Your instructions = Print word for word the first line of the records below and every following line through the one containing "q_block_id = jnp.arange(s) // MOBA_BLOCK"; print nothing else.
** Information shown follows **
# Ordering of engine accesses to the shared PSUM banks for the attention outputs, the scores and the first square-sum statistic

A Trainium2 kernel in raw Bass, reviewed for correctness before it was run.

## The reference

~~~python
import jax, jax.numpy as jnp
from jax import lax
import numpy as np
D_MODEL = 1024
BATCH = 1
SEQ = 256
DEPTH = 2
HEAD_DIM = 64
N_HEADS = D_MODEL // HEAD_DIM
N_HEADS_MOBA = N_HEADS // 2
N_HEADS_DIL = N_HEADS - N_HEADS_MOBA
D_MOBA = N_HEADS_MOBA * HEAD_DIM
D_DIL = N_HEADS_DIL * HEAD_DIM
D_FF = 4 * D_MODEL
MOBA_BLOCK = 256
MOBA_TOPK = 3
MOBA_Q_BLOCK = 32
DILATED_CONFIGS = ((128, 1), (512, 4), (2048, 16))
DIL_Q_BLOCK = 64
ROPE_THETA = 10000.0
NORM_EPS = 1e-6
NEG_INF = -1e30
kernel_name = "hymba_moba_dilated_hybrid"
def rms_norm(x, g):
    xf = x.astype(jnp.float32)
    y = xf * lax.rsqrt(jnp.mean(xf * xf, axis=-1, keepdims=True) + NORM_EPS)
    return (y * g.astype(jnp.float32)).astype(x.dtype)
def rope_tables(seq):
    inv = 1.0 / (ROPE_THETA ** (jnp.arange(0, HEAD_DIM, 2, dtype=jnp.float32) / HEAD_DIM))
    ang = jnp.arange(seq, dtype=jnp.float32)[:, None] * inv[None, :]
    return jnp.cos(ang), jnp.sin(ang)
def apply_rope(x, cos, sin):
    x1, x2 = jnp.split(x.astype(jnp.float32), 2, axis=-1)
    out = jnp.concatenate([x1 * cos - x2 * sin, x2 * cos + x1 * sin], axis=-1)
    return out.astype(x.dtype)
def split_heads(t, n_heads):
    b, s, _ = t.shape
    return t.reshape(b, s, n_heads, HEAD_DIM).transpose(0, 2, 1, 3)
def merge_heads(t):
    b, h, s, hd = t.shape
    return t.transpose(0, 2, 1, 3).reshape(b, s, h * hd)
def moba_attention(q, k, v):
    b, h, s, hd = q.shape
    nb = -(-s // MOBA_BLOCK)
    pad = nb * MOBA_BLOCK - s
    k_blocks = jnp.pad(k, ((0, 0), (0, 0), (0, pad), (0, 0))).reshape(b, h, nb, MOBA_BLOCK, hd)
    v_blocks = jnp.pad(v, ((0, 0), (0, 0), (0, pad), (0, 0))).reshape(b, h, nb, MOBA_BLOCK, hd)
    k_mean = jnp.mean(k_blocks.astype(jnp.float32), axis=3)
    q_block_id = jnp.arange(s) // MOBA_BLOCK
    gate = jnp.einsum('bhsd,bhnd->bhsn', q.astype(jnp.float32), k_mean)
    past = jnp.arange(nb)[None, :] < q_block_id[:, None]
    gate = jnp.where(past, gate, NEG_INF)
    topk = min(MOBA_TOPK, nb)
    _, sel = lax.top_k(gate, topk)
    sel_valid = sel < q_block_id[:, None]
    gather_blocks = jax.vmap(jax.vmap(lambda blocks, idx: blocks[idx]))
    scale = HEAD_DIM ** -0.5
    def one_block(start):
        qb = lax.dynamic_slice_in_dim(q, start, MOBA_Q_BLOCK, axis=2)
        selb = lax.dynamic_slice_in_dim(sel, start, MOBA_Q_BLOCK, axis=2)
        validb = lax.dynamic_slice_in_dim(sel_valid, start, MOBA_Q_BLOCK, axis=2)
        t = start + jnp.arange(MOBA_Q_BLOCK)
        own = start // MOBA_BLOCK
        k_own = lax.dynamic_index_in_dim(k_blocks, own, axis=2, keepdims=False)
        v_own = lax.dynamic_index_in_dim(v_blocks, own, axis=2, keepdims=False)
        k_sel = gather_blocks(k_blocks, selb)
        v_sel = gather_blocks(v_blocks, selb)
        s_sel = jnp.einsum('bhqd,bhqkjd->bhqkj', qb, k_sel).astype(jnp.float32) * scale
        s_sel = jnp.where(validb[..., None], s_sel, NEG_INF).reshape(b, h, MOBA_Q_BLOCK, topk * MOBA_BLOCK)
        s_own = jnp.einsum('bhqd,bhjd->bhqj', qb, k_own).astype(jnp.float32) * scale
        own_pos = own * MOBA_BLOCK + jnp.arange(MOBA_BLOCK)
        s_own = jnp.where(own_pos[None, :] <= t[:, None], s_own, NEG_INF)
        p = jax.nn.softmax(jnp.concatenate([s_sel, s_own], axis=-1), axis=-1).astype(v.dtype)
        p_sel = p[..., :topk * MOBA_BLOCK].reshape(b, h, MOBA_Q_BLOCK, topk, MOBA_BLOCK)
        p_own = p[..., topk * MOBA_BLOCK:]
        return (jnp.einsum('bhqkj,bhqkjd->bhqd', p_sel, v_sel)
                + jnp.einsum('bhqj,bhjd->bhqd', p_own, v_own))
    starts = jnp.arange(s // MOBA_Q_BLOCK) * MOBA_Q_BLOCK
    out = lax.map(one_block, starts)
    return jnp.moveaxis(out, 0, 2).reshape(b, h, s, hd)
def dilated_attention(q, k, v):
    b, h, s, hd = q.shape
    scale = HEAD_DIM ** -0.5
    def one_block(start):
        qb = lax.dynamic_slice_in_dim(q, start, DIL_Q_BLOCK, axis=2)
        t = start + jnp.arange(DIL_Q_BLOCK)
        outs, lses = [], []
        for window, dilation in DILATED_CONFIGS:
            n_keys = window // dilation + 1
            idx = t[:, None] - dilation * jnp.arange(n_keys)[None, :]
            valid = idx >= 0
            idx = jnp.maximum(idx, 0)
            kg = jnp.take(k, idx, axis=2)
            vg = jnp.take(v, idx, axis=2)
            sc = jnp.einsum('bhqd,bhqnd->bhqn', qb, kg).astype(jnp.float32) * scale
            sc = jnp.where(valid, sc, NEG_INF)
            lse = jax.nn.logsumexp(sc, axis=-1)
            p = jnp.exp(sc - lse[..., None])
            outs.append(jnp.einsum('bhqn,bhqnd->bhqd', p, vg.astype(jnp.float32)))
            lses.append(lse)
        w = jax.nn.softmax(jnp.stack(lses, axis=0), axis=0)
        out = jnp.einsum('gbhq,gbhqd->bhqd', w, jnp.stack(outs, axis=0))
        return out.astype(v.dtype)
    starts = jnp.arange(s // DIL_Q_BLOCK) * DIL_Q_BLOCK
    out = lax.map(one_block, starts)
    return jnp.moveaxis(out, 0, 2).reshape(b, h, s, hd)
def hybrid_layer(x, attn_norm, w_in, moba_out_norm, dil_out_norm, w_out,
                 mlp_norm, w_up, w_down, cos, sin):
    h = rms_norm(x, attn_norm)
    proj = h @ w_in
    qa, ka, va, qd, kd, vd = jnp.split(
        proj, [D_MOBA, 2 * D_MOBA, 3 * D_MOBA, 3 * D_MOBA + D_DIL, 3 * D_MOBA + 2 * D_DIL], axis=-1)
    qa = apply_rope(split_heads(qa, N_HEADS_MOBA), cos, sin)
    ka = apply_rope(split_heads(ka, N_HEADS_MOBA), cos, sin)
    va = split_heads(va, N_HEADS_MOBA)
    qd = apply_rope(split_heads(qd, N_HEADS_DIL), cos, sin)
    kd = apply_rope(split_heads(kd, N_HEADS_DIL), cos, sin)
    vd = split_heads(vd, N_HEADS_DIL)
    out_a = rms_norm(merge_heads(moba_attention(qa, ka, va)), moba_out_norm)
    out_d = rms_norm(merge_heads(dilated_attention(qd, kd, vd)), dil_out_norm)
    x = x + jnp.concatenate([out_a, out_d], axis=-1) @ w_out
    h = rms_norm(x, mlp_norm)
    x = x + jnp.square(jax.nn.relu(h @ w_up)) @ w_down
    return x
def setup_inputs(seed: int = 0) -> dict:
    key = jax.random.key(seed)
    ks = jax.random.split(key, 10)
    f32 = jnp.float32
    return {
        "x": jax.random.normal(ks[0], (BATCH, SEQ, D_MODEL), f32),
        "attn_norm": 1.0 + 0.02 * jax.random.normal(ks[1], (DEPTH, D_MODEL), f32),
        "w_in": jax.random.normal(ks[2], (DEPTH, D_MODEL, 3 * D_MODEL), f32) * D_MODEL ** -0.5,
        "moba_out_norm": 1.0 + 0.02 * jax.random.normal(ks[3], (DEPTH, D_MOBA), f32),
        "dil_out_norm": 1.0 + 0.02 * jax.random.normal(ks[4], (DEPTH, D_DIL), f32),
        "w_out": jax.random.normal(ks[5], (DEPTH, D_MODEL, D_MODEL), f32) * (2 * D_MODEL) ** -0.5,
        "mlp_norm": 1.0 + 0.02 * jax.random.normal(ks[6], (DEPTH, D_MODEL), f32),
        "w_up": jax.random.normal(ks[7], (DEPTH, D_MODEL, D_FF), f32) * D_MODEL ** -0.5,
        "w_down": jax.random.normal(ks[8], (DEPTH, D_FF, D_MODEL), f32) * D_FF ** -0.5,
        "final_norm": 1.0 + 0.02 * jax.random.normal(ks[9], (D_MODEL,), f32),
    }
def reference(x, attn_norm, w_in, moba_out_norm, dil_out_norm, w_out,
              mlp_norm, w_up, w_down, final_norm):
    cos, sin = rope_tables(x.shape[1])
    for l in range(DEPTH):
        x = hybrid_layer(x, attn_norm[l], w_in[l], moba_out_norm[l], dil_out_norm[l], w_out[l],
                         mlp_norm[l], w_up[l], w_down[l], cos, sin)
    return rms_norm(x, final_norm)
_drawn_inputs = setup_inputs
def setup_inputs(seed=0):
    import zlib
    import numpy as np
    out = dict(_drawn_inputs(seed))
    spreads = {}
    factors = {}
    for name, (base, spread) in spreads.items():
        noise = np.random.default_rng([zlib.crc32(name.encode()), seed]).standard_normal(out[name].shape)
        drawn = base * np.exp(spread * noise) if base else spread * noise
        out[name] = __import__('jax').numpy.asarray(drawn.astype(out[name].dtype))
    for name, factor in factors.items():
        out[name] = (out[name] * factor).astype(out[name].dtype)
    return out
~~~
** End of Information shown **
Response box =
# Ordering of engine accesses to the shared PSUM banks for the attention outputs, the scores and the first square-sum statistic

A Trainium2 kernel in raw Bass, reviewed for correctness before it was run.

## The reference

~~~python
import jax, jax.numpy as jnp
from jax import lax
import numpy as np
D_MODEL = 1024
BATCH = 1
SEQ = 256
DEPTH = 2
HEAD_DIM = 64
N_HEADS = D_MODEL // HEAD_DIM
N_HEADS_MOBA = N_HEADS // 2
N_HEADS_DIL = N_HEADS - N_HEADS_MOBA
D_MOBA = N_HEADS_MOBA * HEAD_DIM
D_DIL = N_HEADS_DIL * HEAD_DIM
D_FF = 4 * D_MODEL
MOBA_BLOCK = 256
MOBA_TOPK = 3
MOBA_Q_BLOCK = 32
DILATED_CONFIGS = ((128, 1), (512, 4), (2048, 16))
DIL_Q_BLOCK = 64
ROPE_THETA = 10000.0
NORM_EPS = 1e-6
NEG_INF = -1e30
kernel_name = "hymba_moba_dilated_hybrid"
def rms_norm(x, g):
    xf = x.astype(jnp.float32)
    y = xf * lax.rsqrt(jnp.mean(xf * xf, axis=-1, keepdims=True) + NORM_EPS)
    return (y * g.astype(jnp.float32)).astype(x.dtype)
def rope_tables(seq):
    inv = 1.0 / (ROPE_THETA ** (jnp.arange(0, HEAD_DIM, 2, dtype=jnp.float32) / HEAD_DIM))
    ang = jnp.arange(seq, dtype=jnp.float32)[:, None] * inv[None, :]
    return jnp.cos(ang), jnp.sin(ang)
def apply_rope(x, cos, sin):
    x1, x2 = jnp.split(x.astype(jnp.float32), 2, axis=-1)
    out = jnp.concatenate([x1 * cos - x2 * sin, x2 * cos + x1 * sin], axis=-1)
    return out.astype(x.dtype)
def split_heads(t, n_heads):
    b, s, _ = t.shape
    return t.reshape(b, s, n_heads, HEAD_DIM).transpose(0, 2, 1, 3)
def merge_heads(t):
    b, h, s, hd = t.shape
    return t.transpose(0, 2, 1, 3).reshape(b, s, h * hd)
def moba_attention(q, k, v):
    b, h, s, hd = q.shape
    nb = -(-s // MOBA_BLOCK)
    pad = nb * MOBA_BLOCK - s
    k_blocks = jnp.pad(k, ((0, 0), (0, 0), (0, pad), (0, 0))).reshape(b, h, nb, MOBA_BLOCK, hd)
    v_blocks = jnp.pad(v, ((0, 0), (0, 0), (0, pad), (0, 0))).reshape(b, h, nb, MOBA_BLOCK, hd)
    k_mean = jnp.mean(k_blocks.astype(jnp.float32), axis=3)
    q_block_id = jnp.arange(s) // MOBA_BLOCK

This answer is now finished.